***** DATA FOR PROCESSING *****
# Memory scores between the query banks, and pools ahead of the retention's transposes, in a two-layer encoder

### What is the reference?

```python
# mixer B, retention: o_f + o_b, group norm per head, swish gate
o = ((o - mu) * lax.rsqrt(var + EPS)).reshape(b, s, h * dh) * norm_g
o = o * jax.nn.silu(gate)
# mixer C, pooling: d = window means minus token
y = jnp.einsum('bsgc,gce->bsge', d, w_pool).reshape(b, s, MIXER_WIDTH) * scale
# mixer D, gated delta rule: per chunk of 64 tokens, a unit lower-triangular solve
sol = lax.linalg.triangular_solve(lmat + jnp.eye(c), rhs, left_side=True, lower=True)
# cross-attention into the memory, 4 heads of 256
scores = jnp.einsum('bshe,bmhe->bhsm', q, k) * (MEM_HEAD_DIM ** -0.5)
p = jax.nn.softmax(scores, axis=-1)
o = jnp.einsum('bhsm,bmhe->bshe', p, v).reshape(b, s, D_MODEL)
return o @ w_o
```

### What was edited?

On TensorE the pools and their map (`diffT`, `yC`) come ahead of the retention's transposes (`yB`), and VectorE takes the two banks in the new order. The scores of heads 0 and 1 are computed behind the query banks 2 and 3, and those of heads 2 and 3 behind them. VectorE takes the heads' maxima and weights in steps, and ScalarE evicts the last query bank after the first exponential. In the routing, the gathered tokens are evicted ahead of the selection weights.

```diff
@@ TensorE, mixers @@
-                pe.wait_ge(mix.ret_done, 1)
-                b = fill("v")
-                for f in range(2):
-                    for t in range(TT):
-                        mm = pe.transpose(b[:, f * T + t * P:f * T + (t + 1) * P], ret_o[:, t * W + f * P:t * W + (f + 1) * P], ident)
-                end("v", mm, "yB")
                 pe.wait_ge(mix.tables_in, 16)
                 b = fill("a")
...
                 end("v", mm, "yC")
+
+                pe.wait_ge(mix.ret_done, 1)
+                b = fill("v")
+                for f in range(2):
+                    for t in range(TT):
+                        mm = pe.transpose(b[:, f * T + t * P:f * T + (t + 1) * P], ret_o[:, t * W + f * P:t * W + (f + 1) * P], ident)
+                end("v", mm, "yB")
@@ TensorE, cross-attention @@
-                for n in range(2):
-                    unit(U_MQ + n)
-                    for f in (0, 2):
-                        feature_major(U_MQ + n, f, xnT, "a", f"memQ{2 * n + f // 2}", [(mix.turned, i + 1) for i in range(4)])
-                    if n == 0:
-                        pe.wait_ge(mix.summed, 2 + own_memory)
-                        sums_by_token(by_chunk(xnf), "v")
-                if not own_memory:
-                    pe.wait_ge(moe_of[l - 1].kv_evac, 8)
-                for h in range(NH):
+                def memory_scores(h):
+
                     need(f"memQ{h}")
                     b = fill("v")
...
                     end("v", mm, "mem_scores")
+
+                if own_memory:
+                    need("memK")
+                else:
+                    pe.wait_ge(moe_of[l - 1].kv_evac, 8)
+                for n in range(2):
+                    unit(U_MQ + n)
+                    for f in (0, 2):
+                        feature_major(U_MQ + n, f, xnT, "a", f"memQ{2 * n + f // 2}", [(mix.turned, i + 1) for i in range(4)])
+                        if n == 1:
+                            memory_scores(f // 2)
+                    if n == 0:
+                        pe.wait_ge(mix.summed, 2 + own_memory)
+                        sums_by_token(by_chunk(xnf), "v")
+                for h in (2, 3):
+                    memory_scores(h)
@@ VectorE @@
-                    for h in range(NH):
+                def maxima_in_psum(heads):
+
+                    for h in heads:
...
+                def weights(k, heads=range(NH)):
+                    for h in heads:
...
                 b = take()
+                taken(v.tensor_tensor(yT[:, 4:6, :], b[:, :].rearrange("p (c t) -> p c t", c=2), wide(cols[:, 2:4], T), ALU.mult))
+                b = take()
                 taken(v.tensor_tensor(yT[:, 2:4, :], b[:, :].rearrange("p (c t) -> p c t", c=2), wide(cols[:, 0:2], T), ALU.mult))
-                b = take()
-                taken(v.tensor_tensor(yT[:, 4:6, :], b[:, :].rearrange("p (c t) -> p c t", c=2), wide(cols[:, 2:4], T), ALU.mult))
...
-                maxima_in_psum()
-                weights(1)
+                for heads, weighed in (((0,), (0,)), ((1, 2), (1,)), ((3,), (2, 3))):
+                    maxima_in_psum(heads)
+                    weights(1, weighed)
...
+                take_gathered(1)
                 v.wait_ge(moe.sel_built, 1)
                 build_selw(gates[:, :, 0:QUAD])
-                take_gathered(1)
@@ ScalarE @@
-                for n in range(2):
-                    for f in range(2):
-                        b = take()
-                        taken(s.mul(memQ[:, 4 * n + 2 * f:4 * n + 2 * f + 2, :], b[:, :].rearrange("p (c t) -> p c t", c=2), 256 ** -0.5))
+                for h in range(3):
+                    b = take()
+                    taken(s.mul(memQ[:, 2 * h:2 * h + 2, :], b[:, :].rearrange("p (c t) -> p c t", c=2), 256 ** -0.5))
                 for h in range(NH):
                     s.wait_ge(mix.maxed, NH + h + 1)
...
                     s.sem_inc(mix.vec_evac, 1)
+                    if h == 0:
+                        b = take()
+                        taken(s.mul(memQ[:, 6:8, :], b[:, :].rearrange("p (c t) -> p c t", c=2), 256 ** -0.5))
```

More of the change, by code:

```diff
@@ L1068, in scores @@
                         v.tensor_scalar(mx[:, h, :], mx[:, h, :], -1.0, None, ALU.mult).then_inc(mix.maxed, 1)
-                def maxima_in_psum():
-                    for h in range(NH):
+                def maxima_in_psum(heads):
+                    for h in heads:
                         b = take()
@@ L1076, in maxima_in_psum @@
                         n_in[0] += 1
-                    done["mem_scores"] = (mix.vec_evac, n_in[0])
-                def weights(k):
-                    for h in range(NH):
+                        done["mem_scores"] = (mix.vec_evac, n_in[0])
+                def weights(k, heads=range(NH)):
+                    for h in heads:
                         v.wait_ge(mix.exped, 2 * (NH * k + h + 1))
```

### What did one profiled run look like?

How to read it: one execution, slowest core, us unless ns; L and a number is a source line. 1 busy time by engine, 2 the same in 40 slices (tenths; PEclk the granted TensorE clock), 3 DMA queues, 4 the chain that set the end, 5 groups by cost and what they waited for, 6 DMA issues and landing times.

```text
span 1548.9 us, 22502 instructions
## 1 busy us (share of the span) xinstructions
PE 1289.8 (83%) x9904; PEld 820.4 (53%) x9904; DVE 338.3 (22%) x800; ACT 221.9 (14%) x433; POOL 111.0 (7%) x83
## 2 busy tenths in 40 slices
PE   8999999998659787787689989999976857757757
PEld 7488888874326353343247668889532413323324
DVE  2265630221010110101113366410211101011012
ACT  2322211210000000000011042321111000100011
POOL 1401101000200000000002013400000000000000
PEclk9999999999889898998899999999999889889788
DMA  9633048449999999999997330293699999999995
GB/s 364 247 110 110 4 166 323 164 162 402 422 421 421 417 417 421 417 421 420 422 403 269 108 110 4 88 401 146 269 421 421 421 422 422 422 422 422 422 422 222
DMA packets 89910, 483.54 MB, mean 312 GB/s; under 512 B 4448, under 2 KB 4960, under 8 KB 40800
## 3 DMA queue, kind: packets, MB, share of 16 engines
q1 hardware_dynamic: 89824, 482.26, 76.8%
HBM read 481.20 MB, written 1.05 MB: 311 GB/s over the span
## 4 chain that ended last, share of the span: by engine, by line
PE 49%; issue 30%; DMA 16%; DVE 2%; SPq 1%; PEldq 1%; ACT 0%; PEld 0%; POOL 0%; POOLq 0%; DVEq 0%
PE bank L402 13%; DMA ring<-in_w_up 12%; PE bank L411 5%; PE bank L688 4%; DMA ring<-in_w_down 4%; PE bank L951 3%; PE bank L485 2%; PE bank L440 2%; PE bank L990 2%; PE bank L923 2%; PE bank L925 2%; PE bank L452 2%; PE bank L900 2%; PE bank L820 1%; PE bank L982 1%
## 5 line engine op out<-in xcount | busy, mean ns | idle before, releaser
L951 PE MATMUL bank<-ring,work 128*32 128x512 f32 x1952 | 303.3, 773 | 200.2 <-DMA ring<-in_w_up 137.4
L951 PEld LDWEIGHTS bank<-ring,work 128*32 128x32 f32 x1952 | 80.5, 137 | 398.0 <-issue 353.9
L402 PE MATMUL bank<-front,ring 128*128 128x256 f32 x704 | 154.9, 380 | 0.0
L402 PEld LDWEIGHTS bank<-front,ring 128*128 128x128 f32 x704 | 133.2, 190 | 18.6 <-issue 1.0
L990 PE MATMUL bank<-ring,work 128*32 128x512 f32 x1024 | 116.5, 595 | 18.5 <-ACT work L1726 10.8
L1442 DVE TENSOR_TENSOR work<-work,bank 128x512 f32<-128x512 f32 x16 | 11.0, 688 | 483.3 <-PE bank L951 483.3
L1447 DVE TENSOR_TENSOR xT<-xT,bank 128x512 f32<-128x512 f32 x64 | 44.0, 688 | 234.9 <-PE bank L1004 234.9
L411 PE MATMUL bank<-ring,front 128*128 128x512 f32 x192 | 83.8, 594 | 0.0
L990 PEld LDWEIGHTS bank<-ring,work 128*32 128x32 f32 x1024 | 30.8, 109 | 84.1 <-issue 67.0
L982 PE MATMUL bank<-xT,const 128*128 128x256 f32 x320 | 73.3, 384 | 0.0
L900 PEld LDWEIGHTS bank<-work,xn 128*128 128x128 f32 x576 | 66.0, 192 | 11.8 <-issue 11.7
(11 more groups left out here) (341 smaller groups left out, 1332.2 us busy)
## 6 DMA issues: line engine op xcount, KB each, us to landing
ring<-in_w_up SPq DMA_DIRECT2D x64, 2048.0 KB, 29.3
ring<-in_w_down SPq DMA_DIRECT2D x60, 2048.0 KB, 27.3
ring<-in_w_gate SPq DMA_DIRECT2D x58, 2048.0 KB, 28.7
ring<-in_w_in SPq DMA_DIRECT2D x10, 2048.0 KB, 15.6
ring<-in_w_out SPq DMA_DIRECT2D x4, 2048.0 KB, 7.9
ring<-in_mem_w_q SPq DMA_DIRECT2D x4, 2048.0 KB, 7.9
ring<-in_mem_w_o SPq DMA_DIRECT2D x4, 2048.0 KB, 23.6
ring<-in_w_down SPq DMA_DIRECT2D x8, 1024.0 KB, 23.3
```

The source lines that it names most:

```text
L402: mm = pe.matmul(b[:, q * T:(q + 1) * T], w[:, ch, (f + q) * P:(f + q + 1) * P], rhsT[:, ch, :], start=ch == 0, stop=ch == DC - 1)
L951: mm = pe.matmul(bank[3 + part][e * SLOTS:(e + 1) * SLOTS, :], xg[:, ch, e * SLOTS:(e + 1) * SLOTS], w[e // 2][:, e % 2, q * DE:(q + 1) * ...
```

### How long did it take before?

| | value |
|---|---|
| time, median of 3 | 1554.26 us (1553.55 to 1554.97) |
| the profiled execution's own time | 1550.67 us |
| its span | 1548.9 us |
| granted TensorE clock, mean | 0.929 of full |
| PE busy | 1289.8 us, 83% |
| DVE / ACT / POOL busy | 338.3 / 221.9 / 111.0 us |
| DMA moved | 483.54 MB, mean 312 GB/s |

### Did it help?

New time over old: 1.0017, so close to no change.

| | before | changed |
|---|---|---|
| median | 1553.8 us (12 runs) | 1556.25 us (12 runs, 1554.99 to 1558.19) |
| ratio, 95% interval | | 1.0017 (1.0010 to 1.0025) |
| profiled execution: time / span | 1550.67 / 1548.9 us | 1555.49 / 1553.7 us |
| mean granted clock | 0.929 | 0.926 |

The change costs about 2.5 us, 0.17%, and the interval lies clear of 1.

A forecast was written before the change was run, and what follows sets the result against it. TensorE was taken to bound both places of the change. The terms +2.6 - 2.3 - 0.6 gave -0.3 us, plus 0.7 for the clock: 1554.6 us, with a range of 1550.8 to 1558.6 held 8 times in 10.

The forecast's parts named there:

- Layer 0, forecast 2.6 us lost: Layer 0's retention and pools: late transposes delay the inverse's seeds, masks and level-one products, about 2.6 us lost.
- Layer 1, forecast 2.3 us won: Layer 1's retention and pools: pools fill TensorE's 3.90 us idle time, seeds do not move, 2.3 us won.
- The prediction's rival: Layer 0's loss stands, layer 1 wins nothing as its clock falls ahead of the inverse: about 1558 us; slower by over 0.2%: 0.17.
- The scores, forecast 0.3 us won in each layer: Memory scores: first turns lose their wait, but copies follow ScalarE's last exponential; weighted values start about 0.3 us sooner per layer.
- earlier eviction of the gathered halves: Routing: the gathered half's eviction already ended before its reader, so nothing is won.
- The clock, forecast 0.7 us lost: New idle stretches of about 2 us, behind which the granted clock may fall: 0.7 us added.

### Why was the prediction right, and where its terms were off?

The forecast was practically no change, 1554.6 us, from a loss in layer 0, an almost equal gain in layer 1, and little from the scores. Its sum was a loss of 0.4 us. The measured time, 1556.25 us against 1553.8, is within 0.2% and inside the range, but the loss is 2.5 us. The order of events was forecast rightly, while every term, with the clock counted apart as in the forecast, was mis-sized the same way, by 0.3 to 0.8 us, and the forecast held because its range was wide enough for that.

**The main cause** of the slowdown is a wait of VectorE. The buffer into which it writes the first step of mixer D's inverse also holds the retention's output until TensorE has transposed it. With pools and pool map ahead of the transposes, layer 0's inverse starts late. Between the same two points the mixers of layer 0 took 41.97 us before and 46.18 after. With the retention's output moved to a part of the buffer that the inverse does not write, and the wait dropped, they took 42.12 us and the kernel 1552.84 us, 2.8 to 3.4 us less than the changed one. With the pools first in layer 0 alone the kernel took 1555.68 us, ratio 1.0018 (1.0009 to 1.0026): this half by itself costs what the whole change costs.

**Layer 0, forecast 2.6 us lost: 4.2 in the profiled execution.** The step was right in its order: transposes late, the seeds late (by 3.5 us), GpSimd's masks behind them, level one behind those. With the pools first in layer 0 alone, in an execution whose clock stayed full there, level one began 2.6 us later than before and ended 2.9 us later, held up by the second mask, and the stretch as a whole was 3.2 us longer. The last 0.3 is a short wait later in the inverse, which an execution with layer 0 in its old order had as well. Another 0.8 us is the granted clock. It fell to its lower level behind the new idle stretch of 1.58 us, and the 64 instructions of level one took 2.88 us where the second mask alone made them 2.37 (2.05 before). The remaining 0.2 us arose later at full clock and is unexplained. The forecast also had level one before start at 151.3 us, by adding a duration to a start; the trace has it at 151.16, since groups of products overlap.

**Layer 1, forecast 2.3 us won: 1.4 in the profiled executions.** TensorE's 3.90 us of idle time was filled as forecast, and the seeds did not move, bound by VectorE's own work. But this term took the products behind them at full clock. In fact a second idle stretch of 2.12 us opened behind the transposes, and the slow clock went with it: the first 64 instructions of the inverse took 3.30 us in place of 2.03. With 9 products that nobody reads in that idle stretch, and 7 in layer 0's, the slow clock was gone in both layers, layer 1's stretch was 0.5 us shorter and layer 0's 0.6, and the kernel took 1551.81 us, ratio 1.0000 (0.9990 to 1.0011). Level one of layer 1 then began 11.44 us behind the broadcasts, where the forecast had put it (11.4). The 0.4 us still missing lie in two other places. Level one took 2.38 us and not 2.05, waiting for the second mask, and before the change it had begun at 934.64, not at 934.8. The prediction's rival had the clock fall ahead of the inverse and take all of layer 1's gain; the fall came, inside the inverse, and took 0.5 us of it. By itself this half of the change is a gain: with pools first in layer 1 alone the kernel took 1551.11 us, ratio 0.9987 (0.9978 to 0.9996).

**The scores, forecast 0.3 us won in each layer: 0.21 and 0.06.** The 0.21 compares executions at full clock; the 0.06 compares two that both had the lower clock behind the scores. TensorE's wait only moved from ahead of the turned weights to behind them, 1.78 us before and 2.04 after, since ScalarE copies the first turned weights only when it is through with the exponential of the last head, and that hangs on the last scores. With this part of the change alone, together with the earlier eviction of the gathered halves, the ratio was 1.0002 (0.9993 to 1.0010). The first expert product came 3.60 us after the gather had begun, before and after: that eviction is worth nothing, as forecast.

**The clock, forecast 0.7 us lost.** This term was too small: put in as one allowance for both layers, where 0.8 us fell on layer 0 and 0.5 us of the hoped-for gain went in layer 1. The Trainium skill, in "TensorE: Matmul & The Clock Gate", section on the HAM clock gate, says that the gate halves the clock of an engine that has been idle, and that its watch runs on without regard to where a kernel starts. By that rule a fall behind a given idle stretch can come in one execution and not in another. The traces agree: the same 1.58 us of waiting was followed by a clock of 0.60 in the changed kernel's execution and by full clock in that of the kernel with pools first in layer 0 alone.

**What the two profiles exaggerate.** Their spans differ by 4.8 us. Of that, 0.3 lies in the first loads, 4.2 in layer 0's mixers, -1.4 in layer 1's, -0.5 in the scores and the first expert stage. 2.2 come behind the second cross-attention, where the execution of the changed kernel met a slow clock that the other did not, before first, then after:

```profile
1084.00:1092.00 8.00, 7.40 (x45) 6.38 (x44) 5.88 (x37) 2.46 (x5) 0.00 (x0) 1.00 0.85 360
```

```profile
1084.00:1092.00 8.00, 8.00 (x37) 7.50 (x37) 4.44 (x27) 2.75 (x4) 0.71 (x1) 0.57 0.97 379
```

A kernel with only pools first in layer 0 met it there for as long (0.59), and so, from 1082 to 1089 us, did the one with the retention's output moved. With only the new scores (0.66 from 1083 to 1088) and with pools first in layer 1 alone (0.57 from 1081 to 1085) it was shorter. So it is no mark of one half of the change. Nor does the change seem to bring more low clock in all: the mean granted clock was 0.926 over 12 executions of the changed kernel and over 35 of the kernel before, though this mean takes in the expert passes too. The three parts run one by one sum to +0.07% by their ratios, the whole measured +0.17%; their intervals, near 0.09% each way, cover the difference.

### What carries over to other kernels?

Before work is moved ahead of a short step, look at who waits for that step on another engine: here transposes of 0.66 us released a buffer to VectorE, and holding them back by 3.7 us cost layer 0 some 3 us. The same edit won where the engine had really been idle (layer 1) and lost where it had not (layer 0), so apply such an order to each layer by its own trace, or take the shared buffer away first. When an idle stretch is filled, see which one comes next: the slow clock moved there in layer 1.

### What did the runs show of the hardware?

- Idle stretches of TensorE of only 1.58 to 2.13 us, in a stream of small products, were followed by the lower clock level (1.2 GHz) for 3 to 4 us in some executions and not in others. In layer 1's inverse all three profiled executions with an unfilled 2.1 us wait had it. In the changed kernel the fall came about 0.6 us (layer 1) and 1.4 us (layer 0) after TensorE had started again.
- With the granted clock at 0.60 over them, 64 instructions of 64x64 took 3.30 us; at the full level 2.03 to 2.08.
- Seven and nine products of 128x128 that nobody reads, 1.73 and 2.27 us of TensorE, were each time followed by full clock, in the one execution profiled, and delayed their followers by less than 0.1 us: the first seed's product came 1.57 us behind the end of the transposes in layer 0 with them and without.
*****
▶ [YOUR GOAL] When a line in the records above holds "source", that line is to be reported.

▶ [REPLY TO THE EXERCISE]
How to read it: one execution, slowest core, us unless ns; L and a number is a source line. 1 busy time by engine, 2 the same in 40 slices (tenths; PEclk the granted TensorE clock), 3 DMA queues, 4 the chain that set the end, 5 groups by cost and what they waited for, 6 DMA issues and landing times.
The source lines that it names most:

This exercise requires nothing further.